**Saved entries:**
◇ ◇ ◇ ◇ ◇ ◇ ◇

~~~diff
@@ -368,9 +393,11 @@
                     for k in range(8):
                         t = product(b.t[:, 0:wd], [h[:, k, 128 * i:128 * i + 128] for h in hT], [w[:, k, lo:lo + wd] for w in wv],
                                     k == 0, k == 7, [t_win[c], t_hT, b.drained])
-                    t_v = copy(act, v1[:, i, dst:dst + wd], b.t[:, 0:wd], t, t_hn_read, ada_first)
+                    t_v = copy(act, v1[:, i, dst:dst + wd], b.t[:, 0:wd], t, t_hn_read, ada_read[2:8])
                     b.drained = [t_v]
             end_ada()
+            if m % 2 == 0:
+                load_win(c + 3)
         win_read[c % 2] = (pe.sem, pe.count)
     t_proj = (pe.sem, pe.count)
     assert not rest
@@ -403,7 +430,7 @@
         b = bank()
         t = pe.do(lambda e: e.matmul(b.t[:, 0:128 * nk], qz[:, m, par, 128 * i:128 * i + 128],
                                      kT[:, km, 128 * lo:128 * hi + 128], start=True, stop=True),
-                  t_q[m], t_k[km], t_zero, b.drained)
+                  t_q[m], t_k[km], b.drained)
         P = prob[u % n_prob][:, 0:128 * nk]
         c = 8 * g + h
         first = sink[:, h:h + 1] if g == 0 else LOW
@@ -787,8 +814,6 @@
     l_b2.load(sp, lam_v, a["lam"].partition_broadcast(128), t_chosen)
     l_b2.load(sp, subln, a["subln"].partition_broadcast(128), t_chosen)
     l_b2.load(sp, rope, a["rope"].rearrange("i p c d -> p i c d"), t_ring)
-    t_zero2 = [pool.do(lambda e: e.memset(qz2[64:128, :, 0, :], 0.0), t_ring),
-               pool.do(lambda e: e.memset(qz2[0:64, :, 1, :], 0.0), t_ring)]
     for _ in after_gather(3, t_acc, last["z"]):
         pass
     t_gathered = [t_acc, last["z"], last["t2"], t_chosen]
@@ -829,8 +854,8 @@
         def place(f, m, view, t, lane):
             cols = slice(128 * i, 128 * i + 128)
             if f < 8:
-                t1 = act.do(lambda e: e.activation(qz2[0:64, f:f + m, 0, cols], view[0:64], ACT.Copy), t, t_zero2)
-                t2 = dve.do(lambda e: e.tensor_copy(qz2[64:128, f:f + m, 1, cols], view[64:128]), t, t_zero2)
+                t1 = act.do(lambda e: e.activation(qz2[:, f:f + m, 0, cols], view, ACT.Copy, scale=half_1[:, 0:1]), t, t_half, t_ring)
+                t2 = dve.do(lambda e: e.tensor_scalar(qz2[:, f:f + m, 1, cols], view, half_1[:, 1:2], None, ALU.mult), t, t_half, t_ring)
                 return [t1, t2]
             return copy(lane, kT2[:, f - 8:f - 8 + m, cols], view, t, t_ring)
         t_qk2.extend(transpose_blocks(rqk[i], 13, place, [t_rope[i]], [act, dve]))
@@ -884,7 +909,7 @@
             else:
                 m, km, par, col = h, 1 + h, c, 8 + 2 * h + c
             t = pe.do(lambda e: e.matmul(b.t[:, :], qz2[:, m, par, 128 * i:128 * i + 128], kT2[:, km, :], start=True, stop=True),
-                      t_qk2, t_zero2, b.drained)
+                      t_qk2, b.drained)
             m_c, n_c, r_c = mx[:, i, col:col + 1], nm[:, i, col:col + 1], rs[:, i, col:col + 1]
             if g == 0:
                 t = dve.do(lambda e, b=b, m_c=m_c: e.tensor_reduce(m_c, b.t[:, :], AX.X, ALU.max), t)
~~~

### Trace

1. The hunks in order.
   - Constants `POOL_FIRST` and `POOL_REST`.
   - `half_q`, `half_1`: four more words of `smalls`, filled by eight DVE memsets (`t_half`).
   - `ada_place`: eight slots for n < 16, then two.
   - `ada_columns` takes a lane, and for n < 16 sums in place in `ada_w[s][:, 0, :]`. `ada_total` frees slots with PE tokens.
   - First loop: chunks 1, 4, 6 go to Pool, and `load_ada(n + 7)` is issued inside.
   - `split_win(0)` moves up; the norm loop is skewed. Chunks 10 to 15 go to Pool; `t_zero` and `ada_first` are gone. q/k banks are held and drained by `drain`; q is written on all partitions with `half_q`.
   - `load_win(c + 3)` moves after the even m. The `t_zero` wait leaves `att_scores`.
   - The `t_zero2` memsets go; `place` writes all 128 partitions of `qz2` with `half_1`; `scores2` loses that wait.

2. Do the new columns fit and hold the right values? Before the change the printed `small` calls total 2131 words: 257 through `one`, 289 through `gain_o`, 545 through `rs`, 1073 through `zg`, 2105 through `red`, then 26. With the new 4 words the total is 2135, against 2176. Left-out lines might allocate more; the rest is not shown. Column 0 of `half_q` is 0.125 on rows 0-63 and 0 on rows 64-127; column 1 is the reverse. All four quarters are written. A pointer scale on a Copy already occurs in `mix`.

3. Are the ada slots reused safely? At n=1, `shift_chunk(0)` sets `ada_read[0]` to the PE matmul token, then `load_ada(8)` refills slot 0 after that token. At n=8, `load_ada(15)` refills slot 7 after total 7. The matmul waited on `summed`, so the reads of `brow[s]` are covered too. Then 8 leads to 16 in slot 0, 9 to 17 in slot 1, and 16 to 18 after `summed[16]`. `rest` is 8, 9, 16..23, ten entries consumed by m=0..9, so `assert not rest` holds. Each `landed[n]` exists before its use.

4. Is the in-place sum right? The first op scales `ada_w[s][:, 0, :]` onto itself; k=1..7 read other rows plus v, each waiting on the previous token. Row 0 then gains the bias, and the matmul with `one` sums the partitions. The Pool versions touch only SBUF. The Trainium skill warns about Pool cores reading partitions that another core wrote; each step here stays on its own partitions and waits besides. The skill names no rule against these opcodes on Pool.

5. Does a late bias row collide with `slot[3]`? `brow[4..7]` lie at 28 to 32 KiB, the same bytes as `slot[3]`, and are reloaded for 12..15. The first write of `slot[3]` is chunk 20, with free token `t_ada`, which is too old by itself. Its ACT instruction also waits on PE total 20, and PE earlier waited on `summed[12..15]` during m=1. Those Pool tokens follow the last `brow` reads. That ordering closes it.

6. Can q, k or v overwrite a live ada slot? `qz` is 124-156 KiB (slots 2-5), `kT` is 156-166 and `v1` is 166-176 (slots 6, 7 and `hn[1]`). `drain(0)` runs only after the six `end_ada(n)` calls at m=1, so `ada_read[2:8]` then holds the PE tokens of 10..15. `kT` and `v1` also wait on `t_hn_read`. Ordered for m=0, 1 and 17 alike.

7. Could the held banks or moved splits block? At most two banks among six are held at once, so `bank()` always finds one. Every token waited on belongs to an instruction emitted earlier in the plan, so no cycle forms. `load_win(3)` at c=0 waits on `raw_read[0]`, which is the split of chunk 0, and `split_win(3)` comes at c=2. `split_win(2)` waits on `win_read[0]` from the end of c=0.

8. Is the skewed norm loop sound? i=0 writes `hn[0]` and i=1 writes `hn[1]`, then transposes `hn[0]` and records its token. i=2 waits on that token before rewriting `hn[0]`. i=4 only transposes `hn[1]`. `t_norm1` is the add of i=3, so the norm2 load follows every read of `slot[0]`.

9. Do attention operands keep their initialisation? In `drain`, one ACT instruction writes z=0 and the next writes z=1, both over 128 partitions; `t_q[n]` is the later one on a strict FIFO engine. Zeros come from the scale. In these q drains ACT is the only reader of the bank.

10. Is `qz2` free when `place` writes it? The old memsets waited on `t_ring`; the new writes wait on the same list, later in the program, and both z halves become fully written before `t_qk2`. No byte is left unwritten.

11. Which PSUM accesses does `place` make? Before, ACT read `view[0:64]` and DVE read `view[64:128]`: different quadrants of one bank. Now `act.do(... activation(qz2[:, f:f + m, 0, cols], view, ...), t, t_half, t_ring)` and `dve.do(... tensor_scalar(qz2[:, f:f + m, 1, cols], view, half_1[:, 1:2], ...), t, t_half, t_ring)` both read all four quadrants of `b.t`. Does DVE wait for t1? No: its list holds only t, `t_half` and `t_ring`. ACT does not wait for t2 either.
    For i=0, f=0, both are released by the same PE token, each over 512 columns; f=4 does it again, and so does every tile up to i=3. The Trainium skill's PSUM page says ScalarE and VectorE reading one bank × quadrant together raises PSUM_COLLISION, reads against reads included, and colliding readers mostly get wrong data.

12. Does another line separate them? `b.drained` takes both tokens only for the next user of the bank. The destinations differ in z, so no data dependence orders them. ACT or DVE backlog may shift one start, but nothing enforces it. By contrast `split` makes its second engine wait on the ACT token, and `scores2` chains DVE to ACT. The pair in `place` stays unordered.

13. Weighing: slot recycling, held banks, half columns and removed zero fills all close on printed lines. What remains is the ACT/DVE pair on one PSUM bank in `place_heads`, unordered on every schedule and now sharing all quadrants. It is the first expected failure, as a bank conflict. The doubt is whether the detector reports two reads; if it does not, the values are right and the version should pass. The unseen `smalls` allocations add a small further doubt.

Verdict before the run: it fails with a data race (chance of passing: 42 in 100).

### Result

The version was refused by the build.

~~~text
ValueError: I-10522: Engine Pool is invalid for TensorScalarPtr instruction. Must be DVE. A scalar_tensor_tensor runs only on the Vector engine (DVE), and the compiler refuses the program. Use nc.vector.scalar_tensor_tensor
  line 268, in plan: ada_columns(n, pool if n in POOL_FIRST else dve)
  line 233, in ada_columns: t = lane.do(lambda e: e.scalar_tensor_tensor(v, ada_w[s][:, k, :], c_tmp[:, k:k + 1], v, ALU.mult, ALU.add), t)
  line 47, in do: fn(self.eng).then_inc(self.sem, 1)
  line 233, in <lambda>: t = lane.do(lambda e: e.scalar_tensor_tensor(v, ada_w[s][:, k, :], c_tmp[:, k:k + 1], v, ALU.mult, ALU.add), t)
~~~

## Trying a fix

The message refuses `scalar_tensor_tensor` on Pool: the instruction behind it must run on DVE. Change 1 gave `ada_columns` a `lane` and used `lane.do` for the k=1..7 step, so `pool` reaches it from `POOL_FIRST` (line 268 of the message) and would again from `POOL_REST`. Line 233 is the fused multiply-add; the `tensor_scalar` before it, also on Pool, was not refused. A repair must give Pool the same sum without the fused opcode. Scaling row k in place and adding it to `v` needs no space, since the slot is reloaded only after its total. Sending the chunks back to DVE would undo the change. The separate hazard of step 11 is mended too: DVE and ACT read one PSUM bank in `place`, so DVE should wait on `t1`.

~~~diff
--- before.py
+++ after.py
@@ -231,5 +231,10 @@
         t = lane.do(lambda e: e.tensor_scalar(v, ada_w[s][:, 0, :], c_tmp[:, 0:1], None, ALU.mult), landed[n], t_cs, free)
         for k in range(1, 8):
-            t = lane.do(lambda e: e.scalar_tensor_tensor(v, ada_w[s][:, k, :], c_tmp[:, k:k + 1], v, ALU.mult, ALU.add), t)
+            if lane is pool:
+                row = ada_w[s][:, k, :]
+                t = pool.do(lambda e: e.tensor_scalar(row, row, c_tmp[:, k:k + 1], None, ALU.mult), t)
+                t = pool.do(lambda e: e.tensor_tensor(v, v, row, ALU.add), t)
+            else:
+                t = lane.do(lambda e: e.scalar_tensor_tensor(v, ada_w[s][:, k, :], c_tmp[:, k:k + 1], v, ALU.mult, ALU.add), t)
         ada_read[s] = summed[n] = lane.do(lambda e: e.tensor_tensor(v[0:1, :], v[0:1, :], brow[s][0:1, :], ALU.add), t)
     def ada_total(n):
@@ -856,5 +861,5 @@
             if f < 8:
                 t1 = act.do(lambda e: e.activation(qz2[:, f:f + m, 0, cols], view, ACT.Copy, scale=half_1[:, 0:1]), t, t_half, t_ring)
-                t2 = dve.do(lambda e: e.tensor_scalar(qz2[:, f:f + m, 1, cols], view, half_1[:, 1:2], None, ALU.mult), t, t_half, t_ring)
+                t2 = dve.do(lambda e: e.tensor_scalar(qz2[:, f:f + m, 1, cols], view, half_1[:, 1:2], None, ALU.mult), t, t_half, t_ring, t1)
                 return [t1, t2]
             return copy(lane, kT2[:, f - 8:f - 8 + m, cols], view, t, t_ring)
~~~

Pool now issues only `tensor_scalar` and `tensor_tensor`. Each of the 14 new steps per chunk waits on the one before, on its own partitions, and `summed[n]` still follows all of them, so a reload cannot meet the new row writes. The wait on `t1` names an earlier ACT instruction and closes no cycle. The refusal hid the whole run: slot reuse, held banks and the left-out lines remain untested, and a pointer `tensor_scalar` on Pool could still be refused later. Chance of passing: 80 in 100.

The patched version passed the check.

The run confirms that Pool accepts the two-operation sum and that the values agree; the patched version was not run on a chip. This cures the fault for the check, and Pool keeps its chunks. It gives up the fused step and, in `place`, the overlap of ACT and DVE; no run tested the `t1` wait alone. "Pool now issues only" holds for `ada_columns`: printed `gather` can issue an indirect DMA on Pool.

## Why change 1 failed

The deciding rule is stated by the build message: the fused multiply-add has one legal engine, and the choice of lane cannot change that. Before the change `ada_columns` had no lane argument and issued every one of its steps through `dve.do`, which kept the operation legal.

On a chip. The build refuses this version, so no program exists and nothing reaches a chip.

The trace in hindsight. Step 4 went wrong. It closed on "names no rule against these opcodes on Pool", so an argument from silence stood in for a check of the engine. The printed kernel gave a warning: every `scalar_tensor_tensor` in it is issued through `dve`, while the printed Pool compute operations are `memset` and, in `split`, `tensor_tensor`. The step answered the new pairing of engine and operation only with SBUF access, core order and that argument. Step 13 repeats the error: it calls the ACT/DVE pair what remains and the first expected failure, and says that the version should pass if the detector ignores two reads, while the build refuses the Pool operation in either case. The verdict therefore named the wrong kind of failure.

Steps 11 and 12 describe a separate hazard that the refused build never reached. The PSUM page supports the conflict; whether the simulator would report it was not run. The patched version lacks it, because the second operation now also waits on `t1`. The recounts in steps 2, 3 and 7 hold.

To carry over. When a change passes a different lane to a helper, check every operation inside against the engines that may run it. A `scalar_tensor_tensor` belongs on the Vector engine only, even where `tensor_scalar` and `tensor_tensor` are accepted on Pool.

◇ ◇ ◇ ◇ ◇ ◇ ◇

**YOUR OBJECTIVE:** Report all lines of the data above that include the string "eight".

**ANSWER TO THIS TASK:**
   - `half_q`, `half_1`: four more words of `smalls`, filled by eight DVE memsets (`t_half`).
   - `ada_place`: eight slots for n < 16, then two.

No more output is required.